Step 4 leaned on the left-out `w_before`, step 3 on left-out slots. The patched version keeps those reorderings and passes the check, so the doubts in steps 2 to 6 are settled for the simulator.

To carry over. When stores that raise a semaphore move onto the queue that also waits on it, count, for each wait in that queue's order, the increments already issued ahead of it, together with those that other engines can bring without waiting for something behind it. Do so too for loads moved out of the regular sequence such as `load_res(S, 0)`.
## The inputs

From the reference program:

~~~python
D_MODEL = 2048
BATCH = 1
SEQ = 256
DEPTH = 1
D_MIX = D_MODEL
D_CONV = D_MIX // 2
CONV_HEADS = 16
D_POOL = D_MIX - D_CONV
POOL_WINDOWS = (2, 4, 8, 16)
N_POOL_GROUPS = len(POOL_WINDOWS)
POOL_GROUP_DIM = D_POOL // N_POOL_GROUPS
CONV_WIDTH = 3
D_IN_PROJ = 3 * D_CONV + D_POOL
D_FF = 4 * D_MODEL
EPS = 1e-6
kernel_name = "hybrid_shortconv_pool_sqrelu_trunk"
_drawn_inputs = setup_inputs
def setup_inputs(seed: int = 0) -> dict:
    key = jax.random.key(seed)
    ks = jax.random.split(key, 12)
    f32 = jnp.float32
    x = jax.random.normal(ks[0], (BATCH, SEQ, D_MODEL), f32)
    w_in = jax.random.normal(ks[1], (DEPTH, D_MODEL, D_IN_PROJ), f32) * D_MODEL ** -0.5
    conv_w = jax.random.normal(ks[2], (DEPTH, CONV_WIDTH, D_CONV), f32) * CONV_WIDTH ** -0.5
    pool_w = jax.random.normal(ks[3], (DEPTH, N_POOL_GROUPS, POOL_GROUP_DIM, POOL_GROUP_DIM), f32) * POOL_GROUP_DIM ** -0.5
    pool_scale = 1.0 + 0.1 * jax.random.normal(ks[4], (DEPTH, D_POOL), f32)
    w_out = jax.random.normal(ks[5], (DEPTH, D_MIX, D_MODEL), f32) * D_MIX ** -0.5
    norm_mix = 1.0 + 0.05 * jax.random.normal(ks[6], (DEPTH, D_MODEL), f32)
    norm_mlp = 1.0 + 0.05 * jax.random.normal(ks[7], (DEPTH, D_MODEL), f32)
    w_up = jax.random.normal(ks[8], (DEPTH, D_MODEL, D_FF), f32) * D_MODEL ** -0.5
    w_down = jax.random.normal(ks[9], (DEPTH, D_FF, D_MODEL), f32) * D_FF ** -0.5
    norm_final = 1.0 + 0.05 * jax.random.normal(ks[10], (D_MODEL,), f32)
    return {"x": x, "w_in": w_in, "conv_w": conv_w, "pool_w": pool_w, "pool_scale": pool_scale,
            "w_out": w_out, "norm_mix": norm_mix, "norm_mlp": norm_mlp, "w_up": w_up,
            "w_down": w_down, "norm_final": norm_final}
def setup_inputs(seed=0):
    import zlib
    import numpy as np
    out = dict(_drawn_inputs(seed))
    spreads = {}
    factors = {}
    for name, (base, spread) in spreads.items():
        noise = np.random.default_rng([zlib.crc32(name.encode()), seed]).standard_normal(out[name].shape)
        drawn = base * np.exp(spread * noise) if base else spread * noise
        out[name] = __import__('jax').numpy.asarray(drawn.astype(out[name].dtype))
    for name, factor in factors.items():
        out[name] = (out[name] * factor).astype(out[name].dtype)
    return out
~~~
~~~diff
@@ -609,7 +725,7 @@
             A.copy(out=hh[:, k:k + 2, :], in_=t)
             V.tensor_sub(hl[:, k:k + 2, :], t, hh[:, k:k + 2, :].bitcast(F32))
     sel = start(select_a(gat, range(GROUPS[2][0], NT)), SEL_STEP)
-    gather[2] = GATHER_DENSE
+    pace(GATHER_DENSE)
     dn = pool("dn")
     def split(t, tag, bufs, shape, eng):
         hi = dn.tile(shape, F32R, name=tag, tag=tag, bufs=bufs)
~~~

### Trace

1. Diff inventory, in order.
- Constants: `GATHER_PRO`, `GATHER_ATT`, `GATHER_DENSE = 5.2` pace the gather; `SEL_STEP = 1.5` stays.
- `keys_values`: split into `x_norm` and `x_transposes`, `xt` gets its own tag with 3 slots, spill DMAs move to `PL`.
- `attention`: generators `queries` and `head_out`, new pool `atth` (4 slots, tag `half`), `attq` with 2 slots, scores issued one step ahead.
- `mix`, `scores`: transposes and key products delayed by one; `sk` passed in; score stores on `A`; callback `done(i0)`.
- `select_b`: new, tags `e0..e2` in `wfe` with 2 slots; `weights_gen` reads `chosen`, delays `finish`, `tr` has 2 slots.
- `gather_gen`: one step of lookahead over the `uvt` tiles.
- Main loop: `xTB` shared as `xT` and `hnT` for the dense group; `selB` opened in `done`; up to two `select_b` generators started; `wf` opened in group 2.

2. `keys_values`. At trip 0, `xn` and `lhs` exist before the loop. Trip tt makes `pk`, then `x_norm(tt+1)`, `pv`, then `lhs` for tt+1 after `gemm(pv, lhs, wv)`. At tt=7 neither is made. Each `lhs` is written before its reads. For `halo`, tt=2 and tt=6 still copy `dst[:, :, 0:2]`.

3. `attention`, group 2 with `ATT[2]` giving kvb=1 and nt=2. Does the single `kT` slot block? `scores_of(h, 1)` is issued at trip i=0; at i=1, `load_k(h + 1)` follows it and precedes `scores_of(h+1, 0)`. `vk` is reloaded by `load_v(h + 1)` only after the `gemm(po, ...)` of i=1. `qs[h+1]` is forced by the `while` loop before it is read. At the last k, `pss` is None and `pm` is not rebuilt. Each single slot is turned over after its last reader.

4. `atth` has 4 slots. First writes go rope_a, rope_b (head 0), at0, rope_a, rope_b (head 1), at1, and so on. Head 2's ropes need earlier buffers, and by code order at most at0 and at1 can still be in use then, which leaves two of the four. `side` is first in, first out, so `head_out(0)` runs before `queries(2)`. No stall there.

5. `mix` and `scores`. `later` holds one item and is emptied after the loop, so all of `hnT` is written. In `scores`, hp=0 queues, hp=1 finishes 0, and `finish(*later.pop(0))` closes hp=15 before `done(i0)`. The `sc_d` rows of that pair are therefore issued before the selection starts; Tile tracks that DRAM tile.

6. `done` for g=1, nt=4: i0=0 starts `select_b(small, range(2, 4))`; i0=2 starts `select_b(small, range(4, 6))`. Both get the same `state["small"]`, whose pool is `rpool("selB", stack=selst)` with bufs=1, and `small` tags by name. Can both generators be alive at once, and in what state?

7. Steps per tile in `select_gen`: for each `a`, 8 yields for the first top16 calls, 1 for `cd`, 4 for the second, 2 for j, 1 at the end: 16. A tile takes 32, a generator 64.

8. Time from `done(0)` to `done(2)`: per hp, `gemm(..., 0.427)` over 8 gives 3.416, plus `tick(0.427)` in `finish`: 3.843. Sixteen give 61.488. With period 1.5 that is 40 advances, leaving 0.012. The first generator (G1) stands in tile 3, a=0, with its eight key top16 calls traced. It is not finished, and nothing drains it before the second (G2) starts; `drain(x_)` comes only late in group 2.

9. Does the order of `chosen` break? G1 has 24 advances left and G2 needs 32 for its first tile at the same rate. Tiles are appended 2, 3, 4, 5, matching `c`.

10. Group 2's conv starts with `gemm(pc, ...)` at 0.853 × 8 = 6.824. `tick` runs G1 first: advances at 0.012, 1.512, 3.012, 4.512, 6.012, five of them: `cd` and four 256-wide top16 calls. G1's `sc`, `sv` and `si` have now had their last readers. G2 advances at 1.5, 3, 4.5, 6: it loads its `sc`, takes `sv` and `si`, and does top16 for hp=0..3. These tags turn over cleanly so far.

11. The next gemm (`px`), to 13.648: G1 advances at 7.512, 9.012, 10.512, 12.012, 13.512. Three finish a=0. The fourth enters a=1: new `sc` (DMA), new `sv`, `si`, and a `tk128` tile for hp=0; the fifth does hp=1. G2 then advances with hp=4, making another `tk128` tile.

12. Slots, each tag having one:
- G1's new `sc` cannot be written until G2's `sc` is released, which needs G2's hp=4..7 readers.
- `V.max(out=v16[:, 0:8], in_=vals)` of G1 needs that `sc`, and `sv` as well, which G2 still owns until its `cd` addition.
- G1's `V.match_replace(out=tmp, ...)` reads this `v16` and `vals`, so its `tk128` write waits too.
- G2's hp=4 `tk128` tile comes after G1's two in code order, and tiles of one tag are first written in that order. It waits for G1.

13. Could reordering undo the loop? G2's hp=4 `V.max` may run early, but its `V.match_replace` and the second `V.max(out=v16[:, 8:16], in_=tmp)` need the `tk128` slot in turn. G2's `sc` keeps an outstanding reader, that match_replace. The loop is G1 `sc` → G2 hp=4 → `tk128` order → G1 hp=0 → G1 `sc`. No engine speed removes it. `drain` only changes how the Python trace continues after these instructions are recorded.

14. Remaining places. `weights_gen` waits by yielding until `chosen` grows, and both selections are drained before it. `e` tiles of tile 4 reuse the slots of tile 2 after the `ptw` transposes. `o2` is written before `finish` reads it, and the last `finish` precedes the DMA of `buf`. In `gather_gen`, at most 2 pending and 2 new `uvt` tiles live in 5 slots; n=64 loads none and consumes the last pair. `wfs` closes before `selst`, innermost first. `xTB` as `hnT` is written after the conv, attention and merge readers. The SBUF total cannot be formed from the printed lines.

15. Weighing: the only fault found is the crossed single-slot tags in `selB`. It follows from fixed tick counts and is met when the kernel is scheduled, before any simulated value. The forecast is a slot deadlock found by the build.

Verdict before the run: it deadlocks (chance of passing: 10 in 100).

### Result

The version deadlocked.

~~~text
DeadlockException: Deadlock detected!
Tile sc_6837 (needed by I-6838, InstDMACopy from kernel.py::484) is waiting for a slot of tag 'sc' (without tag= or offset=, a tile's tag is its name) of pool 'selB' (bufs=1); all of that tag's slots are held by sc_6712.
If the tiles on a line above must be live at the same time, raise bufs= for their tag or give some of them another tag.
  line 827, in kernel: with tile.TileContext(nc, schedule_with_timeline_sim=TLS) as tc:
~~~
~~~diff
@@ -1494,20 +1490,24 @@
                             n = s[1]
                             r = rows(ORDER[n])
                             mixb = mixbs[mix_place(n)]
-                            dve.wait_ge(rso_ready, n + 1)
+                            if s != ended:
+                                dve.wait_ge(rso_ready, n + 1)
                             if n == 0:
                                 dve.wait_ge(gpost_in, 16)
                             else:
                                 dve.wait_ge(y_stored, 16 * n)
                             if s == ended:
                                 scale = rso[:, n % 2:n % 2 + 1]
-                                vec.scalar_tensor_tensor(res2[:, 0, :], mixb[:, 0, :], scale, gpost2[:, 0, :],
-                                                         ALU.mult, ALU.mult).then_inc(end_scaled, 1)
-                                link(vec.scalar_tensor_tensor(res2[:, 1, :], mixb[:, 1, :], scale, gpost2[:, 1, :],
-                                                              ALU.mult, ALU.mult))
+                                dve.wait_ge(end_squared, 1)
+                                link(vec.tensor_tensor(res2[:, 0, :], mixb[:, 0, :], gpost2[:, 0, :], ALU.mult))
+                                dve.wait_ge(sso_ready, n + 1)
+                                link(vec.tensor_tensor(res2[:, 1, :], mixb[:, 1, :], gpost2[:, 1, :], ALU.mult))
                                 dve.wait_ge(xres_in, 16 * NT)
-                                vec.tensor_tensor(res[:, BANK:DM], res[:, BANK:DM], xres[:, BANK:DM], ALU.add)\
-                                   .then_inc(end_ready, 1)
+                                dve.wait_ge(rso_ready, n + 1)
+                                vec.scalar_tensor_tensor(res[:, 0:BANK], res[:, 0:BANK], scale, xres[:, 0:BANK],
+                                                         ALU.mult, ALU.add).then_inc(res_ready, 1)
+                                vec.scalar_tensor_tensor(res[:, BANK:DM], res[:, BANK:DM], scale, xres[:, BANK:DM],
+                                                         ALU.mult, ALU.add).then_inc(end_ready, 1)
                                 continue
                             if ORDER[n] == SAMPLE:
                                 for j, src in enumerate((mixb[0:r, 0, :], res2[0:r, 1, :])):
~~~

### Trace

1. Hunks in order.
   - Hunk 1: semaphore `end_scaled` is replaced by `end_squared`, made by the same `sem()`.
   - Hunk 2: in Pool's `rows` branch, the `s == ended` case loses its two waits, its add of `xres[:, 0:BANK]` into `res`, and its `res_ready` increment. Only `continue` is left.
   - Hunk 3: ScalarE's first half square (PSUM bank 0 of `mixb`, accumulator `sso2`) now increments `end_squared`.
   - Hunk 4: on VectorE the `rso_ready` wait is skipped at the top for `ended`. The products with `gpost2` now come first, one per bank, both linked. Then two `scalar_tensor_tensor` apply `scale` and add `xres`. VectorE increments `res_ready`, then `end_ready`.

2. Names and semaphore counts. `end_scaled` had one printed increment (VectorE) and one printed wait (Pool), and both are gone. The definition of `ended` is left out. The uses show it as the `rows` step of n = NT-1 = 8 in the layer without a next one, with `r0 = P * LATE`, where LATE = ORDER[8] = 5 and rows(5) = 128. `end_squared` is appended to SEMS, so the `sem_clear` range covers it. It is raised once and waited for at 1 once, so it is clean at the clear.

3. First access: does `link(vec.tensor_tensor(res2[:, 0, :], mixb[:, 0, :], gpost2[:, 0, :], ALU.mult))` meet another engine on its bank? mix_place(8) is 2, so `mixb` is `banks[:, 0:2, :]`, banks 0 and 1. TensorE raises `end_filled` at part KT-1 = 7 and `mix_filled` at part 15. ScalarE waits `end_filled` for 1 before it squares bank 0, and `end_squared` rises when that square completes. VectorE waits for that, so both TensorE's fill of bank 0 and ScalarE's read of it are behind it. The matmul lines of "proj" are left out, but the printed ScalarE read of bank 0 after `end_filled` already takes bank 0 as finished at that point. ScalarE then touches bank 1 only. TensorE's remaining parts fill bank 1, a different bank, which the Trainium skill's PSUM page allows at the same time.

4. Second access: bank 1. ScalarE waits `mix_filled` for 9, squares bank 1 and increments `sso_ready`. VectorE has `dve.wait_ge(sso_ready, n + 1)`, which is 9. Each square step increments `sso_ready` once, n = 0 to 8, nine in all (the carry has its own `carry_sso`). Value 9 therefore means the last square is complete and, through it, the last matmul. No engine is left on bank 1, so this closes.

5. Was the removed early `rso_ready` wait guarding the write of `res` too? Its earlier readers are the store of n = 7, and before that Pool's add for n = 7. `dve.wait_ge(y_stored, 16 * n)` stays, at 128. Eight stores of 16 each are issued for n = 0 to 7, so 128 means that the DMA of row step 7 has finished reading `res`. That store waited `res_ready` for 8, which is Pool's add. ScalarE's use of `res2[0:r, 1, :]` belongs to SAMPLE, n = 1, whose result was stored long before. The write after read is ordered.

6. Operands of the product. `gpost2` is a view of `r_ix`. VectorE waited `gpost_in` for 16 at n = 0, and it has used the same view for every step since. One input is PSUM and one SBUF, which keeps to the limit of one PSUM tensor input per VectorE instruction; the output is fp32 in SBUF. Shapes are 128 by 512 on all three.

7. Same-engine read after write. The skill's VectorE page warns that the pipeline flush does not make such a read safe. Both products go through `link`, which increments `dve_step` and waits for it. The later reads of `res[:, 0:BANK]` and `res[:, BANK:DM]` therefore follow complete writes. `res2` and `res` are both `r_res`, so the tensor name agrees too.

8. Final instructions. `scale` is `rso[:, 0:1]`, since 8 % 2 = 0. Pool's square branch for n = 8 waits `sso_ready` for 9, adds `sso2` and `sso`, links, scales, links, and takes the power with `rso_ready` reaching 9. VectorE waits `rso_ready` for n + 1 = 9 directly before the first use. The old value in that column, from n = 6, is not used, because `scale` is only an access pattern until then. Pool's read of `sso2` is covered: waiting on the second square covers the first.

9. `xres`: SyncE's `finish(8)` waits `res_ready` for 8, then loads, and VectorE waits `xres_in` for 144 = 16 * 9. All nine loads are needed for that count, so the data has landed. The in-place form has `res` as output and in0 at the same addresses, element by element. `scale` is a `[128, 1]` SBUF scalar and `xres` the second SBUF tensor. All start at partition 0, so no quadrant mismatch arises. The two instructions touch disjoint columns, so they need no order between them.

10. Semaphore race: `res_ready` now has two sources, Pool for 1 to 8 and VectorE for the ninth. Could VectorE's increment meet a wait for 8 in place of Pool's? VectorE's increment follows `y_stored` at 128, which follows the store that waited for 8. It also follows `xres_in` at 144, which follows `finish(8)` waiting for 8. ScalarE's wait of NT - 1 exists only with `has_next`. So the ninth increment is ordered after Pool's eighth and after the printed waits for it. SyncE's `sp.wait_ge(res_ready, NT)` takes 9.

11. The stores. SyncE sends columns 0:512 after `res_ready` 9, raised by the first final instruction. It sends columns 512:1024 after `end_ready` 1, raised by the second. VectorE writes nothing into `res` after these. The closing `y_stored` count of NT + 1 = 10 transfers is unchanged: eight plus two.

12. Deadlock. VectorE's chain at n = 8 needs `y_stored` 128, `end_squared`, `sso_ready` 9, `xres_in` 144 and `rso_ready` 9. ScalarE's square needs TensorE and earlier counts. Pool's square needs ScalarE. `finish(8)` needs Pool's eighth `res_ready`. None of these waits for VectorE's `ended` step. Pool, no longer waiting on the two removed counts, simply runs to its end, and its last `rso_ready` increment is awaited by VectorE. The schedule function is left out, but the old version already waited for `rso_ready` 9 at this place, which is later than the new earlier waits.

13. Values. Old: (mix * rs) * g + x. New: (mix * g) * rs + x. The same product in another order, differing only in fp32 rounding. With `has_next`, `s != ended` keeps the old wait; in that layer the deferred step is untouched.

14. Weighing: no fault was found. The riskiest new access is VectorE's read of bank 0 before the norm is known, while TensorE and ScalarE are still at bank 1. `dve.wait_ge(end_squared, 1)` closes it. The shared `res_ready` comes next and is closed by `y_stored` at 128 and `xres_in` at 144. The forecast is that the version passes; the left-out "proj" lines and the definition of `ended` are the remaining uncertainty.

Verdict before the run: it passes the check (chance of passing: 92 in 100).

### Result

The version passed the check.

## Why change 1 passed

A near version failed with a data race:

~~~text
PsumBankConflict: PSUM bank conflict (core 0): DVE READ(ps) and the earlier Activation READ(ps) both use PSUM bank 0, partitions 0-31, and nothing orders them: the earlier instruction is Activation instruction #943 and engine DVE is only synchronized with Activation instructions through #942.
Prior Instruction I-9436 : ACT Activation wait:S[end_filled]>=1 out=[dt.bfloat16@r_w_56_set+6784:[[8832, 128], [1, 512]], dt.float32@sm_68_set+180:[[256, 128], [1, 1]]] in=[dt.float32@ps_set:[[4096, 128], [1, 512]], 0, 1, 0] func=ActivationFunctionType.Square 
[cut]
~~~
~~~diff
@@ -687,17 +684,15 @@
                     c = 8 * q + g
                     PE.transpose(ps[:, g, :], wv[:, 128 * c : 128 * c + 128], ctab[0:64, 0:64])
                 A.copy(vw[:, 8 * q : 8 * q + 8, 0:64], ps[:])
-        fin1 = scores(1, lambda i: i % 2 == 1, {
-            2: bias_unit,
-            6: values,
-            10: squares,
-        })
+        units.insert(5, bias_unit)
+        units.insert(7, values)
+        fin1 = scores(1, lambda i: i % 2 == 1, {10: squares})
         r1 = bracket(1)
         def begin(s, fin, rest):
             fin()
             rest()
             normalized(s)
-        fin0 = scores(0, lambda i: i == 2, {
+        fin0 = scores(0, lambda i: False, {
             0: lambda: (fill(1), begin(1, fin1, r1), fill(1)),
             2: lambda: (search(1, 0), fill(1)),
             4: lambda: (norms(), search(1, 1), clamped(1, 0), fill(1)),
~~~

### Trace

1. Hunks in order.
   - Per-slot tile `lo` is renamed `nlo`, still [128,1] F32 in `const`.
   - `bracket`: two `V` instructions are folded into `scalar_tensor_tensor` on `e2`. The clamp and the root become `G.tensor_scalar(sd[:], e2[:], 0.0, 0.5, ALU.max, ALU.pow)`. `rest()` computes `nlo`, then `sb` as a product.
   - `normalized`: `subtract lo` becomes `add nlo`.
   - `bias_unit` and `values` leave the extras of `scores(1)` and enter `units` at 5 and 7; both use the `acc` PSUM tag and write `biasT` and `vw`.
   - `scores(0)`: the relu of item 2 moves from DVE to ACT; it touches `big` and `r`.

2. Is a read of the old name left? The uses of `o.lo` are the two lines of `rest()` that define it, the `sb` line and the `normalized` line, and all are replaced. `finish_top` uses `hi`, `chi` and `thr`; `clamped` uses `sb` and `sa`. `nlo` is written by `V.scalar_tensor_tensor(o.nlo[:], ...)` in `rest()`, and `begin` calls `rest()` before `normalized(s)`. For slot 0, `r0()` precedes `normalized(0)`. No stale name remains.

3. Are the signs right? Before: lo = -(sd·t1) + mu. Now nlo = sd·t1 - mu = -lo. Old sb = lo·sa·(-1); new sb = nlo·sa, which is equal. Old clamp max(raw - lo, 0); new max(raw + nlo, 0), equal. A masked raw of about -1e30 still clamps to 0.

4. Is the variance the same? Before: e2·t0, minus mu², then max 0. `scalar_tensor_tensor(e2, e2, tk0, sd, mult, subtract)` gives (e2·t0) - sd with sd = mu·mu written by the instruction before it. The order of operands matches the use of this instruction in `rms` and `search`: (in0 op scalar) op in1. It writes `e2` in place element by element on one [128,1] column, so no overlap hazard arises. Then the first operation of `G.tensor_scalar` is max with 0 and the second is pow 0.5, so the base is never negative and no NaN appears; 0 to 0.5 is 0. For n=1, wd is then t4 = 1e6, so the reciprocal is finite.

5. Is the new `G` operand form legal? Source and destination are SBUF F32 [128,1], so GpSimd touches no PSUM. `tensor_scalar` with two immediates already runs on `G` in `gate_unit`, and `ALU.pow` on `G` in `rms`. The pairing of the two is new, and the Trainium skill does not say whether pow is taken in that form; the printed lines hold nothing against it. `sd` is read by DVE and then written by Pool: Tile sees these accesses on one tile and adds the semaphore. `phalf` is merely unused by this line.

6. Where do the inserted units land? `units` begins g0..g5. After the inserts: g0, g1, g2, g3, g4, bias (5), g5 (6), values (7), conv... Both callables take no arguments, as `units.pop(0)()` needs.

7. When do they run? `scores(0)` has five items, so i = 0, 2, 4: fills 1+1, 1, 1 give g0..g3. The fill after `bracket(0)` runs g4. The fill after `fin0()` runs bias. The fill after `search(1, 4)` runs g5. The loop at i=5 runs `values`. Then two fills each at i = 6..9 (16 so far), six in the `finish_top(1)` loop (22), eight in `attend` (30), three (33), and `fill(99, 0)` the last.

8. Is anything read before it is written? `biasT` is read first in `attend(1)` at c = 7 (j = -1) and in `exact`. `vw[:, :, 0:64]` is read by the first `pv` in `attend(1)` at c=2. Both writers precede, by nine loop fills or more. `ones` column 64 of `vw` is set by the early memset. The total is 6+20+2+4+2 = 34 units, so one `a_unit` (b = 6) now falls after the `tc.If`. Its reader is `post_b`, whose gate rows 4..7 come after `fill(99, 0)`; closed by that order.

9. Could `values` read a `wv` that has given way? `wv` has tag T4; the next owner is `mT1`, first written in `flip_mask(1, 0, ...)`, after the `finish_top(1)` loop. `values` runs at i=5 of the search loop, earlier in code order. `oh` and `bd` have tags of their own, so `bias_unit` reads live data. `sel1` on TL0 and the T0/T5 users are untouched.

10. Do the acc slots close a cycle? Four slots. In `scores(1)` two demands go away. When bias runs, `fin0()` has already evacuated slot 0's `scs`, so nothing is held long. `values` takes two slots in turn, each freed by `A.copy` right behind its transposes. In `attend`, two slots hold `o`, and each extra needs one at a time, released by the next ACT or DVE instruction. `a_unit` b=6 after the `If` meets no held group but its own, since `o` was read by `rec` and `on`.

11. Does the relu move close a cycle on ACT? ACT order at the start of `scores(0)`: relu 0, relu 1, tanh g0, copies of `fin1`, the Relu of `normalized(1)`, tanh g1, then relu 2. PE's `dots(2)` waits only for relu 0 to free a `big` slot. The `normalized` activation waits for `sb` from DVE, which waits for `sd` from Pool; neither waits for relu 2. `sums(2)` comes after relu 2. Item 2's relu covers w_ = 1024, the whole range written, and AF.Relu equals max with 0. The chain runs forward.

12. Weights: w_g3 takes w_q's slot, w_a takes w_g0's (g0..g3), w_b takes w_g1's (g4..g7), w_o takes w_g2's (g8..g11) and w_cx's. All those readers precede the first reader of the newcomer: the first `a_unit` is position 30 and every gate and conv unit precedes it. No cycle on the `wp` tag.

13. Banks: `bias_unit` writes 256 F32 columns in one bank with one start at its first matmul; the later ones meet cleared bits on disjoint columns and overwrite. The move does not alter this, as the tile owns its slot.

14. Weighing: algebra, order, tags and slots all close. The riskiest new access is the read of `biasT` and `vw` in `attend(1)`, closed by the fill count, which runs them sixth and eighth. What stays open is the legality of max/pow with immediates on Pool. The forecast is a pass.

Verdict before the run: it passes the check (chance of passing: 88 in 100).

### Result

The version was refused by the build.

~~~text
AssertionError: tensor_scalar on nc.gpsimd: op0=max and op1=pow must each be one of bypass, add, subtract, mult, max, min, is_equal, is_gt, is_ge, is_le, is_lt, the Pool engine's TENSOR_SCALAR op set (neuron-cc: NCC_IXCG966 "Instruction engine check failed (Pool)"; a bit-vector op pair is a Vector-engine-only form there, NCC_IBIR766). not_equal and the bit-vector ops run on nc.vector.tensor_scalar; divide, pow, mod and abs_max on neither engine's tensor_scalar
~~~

=== Exercise requirements ===
Print again the lines of the entries above that fall between the line holding "2. Is a read" and the line holding "7. When do they", inclusive, exactly as they stand.

=== Response ===
2. Is a read of the old name left? The uses of `o.lo` are the two lines of `rest()` that define it, the `sb` line and the `normalized` line, and all are replaced. `finish_top` uses `hi`, `chi` and `thr`; `clamped` uses `sb` and `sa`. `nlo` is written by `V.scalar_tensor_tensor(o.nlo[:], ...)` in `rest()`, and `begin` calls `rest()` before `normalized(s)`. For slot 0, `r0()` precedes `normalized(0)`. No stale name remains.

3. Are the signs right? Before: lo = -(sd·t1) + mu. Now nlo = sd·t1 - mu = -lo. Old sb = lo·sa·(-1); new sb = nlo·sa, which is equal. Old clamp max(raw - lo, 0); new max(raw + nlo, 0), equal. A masked raw of about -1e30 still clamps to 0.

4. Is the variance the same? Before: e2·t0, minus mu², then max 0. `scalar_tensor_tensor(e2, e2, tk0, sd, mult, subtract)` gives (e2·t0) - sd with sd = mu·mu written by the instruction before it. The order of operands matches the use of this instruction in `rms` and `search`: (in0 op scalar) op in1. It writes `e2` in place element by element on one [128,1] column, so no overlap hazard arises. Then the first operation of `G.tensor_scalar` is max with 0 and the second is pow 0.5, so the base is never negative and no NaN appears; 0 to 0.5 is 0. For n=1, wd is then t4 = 1e6, so the reciprocal is finite.

5. Is the new `G` operand form legal? Source and destination are SBUF F32 [128,1], so GpSimd touches no PSUM. `tensor_scalar` with two immediates already runs on `G` in `gate_unit`, and `ALU.pow` on `G` in `rms`. The pairing of the two is new, and the Trainium skill does not say whether pow is taken in that form; the printed lines hold nothing against it. `sd` is read by DVE and then written by Pool: Tile sees these accesses on one tile and adds the semaphore. `phalf` is merely unused by this line.

6. Where do the inserted units land? `units` begins g0..g5. After the inserts: g0, g1, g2, g3, g4, bias (5), g5 (6), values (7), conv... Both callables take no arguments, as `units.pop(0)()` needs.

7. When do they run? `scores(0)` has five items, so i = 0, 2, 4: fills 1+1, 1, 1 give g0..g3. The fill after `bracket(0)` runs g4. The fill after `fin0()` runs bias. The fill after `search(1, 4)` runs g5. The loop at i=5 runs `values`. Then two fills each at i = 6..9 (16 so far), six in the `finish_top(1)` loop (22), eight in `attend` (30), three (33), and `fill(99, 0)` the last.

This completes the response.